# Data supplied
*** Begin section ***

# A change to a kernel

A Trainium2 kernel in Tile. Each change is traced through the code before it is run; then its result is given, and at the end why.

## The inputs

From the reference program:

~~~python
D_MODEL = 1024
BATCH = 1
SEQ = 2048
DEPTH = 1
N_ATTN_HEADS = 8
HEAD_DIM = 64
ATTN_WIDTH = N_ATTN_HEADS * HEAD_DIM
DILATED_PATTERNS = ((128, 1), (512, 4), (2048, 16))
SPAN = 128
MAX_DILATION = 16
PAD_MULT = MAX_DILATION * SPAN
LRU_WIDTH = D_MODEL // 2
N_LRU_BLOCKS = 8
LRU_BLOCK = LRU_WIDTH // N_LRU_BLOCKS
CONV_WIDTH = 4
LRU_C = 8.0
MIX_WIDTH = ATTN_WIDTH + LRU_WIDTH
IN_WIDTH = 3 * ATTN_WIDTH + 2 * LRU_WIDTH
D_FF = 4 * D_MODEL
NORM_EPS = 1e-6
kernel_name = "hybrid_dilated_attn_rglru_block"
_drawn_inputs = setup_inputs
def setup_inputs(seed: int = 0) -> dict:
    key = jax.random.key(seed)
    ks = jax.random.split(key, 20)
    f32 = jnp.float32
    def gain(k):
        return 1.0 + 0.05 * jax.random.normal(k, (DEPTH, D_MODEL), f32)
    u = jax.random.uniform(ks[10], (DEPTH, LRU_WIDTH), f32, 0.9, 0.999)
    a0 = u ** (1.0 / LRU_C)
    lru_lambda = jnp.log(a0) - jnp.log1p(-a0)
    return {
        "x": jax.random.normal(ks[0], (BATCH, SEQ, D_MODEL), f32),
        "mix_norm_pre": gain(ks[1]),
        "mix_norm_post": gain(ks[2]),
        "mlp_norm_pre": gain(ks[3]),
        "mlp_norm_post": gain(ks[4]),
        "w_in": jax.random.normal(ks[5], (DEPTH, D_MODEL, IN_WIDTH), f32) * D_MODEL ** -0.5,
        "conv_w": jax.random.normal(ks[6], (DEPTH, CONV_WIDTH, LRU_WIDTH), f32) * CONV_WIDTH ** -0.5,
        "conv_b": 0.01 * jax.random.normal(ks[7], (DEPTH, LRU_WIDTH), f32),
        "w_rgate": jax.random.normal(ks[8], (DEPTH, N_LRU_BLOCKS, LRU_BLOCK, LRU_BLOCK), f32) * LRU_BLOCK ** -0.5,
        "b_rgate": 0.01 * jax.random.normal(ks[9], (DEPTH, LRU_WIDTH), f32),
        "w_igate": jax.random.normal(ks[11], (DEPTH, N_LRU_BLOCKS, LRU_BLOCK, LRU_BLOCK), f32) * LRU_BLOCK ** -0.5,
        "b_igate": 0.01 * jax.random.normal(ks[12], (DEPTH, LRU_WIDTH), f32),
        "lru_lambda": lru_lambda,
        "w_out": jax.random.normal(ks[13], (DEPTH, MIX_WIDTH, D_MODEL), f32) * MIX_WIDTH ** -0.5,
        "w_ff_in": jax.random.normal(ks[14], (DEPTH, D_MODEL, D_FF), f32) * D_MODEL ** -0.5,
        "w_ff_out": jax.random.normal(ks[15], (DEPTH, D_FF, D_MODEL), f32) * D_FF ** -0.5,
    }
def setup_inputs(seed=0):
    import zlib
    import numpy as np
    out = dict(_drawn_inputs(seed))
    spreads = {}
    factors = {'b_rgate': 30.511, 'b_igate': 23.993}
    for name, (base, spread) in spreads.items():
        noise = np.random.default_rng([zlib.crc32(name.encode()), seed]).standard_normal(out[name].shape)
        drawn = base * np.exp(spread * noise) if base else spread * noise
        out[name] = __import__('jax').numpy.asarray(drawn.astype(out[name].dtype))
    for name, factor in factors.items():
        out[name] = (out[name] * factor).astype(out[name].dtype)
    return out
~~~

*** End section ***
*** Begin section ***

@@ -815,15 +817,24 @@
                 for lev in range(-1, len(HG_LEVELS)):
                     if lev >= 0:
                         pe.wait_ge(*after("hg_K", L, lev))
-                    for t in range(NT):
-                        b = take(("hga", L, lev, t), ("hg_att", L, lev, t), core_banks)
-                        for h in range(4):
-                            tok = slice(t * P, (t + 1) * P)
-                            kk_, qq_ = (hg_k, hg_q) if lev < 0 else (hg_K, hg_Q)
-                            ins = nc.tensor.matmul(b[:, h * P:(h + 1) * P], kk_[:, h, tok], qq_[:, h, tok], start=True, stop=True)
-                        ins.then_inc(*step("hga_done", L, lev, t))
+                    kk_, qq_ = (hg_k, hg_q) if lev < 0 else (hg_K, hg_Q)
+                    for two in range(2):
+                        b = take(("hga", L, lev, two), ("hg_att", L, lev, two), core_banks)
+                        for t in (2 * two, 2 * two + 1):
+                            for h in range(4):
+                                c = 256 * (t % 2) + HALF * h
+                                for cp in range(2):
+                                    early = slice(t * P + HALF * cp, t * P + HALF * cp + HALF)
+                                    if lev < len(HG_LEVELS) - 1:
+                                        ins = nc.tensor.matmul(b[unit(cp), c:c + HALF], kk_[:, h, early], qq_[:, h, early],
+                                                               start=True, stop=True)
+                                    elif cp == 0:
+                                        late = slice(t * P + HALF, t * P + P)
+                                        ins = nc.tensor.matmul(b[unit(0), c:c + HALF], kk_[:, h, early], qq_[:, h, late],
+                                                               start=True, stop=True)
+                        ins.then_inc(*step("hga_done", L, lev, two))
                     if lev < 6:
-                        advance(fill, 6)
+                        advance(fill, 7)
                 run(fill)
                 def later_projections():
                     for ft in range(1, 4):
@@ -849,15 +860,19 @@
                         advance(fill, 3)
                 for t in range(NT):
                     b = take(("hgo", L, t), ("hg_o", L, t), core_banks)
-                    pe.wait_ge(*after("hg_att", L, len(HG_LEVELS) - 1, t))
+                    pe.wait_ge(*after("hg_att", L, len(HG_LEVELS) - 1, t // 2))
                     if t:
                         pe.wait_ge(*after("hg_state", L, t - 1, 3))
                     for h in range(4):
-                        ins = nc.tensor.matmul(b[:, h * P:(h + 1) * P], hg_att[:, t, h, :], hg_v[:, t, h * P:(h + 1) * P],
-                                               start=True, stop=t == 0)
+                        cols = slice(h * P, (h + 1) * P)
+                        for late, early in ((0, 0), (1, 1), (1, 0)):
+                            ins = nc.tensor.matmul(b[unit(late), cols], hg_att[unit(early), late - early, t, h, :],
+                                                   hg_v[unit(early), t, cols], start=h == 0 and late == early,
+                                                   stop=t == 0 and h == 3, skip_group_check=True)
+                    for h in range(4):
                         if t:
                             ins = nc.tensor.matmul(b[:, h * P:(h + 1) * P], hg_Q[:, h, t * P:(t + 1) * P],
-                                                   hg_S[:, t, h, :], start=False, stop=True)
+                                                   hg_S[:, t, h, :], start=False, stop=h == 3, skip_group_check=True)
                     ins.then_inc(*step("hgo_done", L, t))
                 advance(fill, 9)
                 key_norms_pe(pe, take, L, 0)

*** End section ***
*** Begin section ***

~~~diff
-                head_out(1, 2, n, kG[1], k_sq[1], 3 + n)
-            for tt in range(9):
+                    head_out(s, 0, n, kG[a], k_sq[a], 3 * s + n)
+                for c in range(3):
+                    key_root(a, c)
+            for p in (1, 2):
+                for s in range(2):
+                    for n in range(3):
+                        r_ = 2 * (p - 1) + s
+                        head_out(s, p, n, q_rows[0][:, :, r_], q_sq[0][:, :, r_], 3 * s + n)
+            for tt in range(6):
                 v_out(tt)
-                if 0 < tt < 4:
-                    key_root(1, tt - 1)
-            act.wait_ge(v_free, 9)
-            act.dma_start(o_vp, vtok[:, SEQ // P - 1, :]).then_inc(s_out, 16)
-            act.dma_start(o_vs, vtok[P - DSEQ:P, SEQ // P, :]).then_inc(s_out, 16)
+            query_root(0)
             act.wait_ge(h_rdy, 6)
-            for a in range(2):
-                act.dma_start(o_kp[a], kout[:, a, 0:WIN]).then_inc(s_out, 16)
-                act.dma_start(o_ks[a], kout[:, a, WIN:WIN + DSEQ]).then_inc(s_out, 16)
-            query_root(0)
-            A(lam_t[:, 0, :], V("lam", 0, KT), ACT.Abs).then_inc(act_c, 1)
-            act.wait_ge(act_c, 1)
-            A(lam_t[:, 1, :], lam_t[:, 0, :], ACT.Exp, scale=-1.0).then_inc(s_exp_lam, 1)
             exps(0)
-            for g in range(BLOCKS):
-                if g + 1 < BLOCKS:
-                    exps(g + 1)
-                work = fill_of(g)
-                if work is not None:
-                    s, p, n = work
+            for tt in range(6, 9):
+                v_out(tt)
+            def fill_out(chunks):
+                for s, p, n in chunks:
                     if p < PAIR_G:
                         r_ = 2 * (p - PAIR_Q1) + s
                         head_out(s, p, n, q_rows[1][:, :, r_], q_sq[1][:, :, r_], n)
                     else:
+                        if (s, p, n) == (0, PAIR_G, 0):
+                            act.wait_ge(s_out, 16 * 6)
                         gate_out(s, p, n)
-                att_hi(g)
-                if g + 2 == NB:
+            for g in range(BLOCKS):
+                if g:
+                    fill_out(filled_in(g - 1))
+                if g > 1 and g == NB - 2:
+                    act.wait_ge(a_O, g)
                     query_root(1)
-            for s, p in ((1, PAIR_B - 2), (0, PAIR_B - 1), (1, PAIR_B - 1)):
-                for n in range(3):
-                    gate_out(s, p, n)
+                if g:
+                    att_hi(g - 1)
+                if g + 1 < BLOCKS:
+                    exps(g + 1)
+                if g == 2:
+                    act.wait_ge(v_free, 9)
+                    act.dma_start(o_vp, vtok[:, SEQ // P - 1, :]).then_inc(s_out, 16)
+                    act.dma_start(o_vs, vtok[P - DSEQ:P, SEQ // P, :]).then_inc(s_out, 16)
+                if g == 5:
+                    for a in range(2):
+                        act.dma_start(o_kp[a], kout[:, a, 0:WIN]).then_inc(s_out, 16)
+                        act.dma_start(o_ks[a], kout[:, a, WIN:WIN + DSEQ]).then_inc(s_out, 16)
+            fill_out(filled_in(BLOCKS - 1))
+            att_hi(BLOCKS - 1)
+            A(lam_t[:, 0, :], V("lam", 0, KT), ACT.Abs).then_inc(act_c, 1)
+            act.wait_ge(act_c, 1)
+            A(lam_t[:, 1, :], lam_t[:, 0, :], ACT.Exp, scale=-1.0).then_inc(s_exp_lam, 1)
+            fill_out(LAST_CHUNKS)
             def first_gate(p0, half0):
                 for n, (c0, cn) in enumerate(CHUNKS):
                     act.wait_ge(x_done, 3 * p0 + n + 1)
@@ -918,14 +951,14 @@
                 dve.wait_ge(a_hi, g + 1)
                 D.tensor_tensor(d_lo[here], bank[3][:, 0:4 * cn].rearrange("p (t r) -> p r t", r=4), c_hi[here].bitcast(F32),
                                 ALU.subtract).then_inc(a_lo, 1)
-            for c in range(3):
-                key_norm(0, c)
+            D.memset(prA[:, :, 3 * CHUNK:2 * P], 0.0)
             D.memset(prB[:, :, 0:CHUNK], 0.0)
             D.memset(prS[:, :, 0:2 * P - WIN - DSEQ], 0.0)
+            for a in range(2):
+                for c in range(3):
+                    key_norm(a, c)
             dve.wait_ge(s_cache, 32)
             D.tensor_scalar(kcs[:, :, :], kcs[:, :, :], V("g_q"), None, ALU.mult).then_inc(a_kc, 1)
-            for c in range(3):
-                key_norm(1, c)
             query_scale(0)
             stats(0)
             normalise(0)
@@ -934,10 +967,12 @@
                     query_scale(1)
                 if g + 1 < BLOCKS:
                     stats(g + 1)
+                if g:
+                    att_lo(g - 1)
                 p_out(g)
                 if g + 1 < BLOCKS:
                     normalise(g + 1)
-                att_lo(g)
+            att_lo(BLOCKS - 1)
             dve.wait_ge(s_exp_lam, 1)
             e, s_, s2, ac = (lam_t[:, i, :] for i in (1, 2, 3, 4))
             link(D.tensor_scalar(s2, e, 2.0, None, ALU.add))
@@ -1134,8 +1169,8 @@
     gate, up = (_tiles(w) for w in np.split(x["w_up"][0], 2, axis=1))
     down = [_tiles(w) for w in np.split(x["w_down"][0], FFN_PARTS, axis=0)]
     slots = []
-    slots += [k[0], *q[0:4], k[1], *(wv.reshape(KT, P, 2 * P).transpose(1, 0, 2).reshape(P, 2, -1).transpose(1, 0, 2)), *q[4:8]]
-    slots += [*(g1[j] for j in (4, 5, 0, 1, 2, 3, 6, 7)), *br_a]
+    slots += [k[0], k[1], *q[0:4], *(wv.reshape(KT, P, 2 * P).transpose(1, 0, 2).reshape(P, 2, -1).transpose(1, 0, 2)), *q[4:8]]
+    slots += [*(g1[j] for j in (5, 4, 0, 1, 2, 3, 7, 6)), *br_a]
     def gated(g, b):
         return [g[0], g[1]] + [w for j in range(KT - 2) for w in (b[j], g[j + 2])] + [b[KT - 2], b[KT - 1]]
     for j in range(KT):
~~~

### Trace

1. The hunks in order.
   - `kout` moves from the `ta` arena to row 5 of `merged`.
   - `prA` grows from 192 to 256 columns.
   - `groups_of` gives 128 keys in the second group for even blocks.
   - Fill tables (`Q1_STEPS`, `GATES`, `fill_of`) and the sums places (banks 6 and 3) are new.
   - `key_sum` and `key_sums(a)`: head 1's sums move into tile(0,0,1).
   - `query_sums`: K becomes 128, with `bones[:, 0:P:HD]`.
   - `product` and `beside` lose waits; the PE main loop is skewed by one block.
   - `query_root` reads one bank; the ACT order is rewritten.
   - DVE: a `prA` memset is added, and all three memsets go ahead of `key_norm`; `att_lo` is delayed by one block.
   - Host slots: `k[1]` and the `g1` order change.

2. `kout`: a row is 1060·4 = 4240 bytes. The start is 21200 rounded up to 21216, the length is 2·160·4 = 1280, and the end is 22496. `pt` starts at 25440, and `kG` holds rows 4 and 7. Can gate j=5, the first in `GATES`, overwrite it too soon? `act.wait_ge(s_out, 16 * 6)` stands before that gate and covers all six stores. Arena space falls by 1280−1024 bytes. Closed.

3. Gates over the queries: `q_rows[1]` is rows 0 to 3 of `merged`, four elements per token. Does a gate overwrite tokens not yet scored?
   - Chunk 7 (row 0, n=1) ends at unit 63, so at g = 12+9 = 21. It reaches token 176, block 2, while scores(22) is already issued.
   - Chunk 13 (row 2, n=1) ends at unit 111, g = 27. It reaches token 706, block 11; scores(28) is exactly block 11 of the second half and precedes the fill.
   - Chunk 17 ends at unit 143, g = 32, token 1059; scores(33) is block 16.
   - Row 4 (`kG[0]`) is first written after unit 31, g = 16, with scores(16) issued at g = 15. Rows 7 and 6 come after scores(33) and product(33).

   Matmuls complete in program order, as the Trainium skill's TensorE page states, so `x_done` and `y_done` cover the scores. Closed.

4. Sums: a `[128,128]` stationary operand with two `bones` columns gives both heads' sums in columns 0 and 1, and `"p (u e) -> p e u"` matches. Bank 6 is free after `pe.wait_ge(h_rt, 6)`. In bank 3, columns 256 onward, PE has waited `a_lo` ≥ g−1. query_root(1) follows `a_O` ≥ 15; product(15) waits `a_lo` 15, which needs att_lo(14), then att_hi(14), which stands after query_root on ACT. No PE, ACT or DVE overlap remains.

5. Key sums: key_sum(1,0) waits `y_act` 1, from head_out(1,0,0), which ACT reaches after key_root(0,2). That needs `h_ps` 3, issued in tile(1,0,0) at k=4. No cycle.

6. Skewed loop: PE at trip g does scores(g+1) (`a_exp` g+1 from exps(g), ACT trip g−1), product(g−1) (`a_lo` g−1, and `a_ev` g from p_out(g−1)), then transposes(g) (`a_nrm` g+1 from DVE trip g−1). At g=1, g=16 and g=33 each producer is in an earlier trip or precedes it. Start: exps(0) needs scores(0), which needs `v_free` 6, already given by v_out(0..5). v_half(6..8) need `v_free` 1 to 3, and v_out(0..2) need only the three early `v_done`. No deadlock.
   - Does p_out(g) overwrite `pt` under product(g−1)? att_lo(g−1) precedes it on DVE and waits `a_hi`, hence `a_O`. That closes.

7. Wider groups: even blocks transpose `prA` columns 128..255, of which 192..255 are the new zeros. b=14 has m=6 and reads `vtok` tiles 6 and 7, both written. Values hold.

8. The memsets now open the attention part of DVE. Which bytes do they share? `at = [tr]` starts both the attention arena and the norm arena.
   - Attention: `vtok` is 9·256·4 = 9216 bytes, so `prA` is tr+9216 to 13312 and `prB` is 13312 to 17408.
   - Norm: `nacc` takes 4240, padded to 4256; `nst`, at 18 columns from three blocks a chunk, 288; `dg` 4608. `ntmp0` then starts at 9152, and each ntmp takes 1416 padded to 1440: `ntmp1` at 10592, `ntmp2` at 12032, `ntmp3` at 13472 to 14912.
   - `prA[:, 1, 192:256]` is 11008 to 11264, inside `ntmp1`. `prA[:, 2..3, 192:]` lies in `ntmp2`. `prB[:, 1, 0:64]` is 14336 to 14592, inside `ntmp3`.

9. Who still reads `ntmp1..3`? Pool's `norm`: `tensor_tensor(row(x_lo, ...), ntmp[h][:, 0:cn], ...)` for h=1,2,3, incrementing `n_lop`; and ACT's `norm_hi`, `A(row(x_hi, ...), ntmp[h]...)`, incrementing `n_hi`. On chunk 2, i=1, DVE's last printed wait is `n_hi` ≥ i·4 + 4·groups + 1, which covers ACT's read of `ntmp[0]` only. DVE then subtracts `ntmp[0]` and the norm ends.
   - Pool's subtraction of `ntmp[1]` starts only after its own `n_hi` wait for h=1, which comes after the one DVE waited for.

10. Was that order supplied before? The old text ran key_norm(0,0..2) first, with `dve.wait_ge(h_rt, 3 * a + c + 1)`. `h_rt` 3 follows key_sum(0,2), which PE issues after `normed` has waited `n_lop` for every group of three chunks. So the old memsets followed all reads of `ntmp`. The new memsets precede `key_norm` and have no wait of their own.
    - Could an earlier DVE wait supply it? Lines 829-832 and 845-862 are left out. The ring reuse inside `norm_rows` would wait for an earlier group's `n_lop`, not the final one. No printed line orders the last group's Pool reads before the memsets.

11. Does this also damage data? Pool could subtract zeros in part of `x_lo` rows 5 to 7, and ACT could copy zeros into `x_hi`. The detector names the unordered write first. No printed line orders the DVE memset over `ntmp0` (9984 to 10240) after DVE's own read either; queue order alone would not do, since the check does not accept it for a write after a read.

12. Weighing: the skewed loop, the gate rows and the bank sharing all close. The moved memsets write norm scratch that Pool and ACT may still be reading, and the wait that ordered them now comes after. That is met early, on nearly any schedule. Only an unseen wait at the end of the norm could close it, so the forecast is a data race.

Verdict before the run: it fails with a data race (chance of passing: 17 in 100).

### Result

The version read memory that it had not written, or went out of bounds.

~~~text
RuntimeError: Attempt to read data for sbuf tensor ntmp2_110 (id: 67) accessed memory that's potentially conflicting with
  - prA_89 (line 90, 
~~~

*** End section ***

# Work to be completed
Looking at the data above, write out exactly the lines that start at the one containing "- Pool's subtraction" and end at the one containing "10. Was that"; include both and nothing beyond.

# Task solution
   - Pool's subtraction of `ntmp[1]` starts only after its own `n_hi` wait for h=1, which comes after the one DVE waited for.

10. Was that order supplied before? The old text ran key_norm(0,0..2) first, with `dve.wait_ge(h_rt, 3 * a + c + 1)`. `h_rt` 3 follows key_sum(0,2), which PE issues after `normed` has waited `n_lop` for every group of three chunks. So the old memsets followed all reads of `ntmp`. The new memsets precede `key_norm` and have no wait of their own.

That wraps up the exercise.